*What to do*:
Could you output all of the records below exactly as they appear?

*Source data*:
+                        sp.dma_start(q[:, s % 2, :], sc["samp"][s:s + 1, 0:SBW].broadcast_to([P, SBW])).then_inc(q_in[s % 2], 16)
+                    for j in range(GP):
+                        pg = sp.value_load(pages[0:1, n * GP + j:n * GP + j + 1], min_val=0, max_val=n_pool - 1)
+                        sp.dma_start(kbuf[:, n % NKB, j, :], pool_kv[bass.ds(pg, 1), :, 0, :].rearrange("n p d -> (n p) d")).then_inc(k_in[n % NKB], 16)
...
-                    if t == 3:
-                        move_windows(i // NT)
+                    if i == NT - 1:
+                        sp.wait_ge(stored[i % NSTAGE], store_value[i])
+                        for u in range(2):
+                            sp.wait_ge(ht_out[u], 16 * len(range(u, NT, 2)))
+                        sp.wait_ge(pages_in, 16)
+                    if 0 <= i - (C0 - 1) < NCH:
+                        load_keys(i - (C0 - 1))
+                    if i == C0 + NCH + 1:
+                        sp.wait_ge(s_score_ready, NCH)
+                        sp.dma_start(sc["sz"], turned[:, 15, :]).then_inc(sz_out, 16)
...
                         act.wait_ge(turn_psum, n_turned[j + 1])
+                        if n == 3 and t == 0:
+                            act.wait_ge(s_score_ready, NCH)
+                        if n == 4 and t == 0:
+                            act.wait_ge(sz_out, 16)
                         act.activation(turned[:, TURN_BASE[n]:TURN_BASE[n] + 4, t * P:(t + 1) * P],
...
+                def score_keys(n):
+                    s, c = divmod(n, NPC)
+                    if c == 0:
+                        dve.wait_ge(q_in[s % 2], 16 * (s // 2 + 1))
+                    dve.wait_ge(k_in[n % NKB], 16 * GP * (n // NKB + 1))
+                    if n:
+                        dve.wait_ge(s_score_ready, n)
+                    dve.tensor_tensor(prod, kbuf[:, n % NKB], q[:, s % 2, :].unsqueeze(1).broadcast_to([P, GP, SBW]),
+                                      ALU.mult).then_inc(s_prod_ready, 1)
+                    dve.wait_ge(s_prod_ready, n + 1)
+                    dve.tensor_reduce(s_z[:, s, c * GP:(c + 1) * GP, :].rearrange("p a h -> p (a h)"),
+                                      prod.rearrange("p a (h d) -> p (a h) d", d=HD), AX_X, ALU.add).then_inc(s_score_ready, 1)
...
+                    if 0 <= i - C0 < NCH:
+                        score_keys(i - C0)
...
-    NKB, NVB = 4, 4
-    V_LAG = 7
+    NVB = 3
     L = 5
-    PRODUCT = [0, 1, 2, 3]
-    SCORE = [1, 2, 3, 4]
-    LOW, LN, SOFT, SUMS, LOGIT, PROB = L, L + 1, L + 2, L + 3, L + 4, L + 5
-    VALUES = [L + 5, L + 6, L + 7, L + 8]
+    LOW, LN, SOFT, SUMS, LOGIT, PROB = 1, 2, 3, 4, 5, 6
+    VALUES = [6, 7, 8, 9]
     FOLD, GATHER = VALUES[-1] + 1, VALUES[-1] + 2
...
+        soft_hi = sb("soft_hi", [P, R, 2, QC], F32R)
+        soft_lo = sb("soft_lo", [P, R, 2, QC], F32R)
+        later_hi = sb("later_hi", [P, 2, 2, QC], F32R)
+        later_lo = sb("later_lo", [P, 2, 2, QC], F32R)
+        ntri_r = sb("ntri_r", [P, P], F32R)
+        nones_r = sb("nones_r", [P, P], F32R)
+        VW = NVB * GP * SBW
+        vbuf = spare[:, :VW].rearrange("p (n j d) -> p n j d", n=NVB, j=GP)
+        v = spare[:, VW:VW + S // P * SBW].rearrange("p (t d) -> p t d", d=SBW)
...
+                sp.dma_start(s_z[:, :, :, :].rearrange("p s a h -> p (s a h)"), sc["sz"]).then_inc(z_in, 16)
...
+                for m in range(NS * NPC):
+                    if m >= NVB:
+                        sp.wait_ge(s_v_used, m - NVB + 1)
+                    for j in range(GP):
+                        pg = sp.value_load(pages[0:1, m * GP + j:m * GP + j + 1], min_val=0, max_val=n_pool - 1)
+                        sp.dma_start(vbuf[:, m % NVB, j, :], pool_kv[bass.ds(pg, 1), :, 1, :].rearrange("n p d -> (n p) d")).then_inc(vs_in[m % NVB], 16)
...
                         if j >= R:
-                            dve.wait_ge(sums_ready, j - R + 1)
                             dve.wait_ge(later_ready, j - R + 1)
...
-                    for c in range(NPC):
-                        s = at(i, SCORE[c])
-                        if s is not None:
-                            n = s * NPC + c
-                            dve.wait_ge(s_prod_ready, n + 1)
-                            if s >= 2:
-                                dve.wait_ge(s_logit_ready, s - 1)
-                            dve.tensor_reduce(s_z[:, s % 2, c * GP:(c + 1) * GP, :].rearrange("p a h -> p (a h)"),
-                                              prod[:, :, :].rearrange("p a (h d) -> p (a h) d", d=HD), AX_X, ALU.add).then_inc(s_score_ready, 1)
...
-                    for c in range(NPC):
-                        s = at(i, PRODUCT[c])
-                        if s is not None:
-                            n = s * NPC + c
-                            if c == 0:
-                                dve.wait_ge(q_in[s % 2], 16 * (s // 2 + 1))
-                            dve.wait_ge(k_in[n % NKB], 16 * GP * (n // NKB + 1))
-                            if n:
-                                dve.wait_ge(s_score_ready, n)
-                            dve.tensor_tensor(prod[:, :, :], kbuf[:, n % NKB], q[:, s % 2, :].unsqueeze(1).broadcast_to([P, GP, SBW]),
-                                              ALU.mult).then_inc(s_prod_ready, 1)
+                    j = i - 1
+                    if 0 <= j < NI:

*Reply*:
+                        sp.dma_start(q[:, s % 2, :], sc["samp"][s:s + 1, 0:SBW].broadcast_to([P, SBW])).then_inc(q_in[s % 2], 16)
+                    for j in range(GP):
+                        pg = sp.value_load(pages[0:1, n * GP + j:n * GP + j + 1], min_val=0, max_val=n_pool - 1)
+                        sp.dma_start(kbuf[:, n % NKB, j, :], pool_kv[bass.ds(pg, 1), :, 0, :].rearrange("n p d -> (n p) d")).then_inc(k_in[n % NKB], 16)
...
-                    if t == 3:
-                        move_windows(i // NT)
+                    if i == NT - 1:
+                        sp.wait_ge(stored[i % NSTAGE], store_value[i])
+                        for u in range(2):
+                            sp.wait_ge(ht_out[u], 16 * len(range(u, NT, 2)))
+                        sp.wait_ge(pages_in, 16)
+                    if 0 <= i - (C0 - 1) < NCH:
+                        load_keys(i - (C0 - 1))
+                    if i == C0 + NCH + 1:
+                        sp.wait_ge(s_score_ready, NCH)
+                        sp.dma_start(sc["sz"], turned[:, 15, :]).then_inc(sz_out, 16)
...
                         act.wait_ge(turn_psum, n_turned[j + 1])
+                        if n == 3 and t == 0:
+                            act.wait_ge(s_score_ready, NCH)
+                        if n == 4 and t == 0:
+                            act.wait_ge(sz_out, 16)
                         act.activation(turned[:, TURN_BASE[n]:TURN_BASE[n] + 4, t * P:(t + 1) * P],
...
+                def score_keys(n):
+                    s, c = divmod(n, NPC)
+                    if c == 0:
+                        dve.wait_ge(q_in[s % 2], 16 * (s // 2 + 1))
+                    dve.wait_ge(k_in[n % NKB], 16 * GP * (n // NKB + 1))
+                    if n:
+                        dve.wait_ge(s_score_ready, n)
+                    dve.tensor_tensor(prod, kbuf[:, n % NKB], q[:, s % 2, :].unsqueeze(1).broadcast_to([P, GP, SBW]),
+                                      ALU.mult).then_inc(s_prod_ready, 1)
+                    dve.wait_ge(s_prod_ready, n + 1)
+                    dve.tensor_reduce(s_z[:, s, c * GP:(c + 1) * GP, :].rearrange("p a h -> p (a h)"),
+                                      prod.rearrange("p a (h d) -> p (a h) d", d=HD), AX_X, ALU.add).then_inc(s_score_ready, 1)
...
+                    if 0 <= i - C0 < NCH:
+                        score_keys(i - C0)
...
-    NKB, NVB = 4, 4
-    V_LAG = 7
+    NVB = 3
     L = 5
-    PRODUCT = [0, 1, 2, 3]
-    SCORE = [1, 2, 3, 4]
-    LOW, LN, SOFT, SUMS, LOGIT, PROB = L, L + 1, L + 2, L + 3, L + 4, L + 5
-    VALUES = [L + 5, L + 6, L + 7, L + 8]
+    LOW, LN, SOFT, SUMS, LOGIT, PROB = 1, 2, 3, 4, 5, 6
+    VALUES = [6, 7, 8, 9]
     FOLD, GATHER = VALUES[-1] + 1, VALUES[-1] + 2
...
+        soft_hi = sb("soft_hi", [P, R, 2, QC], F32R)
+        soft_lo = sb("soft_lo", [P, R, 2, QC], F32R)
+        later_hi = sb("later_hi", [P, 2, 2, QC], F32R)
+        later_lo = sb("later_lo", [P, 2, 2, QC], F32R)
+        ntri_r = sb("ntri_r", [P, P], F32R)
+        nones_r = sb("nones_r", [P, P], F32R)
+        VW = NVB * GP * SBW
+        vbuf = spare[:, :VW].rearrange("p (n j d) -> p n j d", n=NVB, j=GP)
+        v = spare[:, VW:VW + S // P * SBW].rearrange("p (t d) -> p t d", d=SBW)
...
+                sp.dma_start(s_z[:, :, :, :].rearrange("p s a h -> p (s a h)"), sc["sz"]).then_inc(z_in, 16)
...
+                for m in range(NS * NPC):
+                    if m >= NVB:
+                        sp.wait_ge(s_v_used, m - NVB + 1)
+                    for j in range(GP):
+                        pg = sp.value_load(pages[0:1, m * GP + j:m * GP + j + 1], min_val=0, max_val=n_pool - 1)
+                        sp.dma_start(vbuf[:, m % NVB, j, :], pool_kv[bass.ds(pg, 1), :, 1, :].rearrange("n p d -> (n p) d")).then_inc(vs_in[m % NVB], 16)
...
                         if j >= R:
-                            dve.wait_ge(sums_ready, j - R + 1)
                             dve.wait_ge(later_ready, j - R + 1)
...
-                    for c in range(NPC):
-                        s = at(i, SCORE[c])
-                        if s is not None:
-                            n = s * NPC + c
-                            dve.wait_ge(s_prod_ready, n + 1)
-                            if s >= 2:
-                                dve.wait_ge(s_logit_ready, s - 1)
-                            dve.tensor_reduce(s_z[:, s % 2, c * GP:(c + 1) * GP, :].rearrange("p a h -> p (a h)"),
-                                              prod[:, :, :].rearrange("p a (h d) -> p (a h) d", d=HD), AX_X, ALU.add).then_inc(s_score_ready, 1)
...
-                    for c in range(NPC):
-                        s = at(i, PRODUCT[c])
-                        if s is not None:
-                            n = s * NPC + c
-                            if c == 0:
-                                dve.wait_ge(q_in[s % 2], 16 * (s // 2 + 1))
-                            dve.wait_ge(k_in[n % NKB], 16 * GP * (n // NKB + 1))
-                            if n:
-                                dve.wait_ge(s_score_ready, n)
-                            dve.tensor_tensor(prod[:, :, :], kbuf[:, n % NKB], q[:, s % 2, :].unsqueeze(1).broadcast_to([P, GP, SBW]),
-                                              ALU.mult).then_inc(s_prod_ready, 1)
+                    j = i - 1
+                    if 0 <= j < NI:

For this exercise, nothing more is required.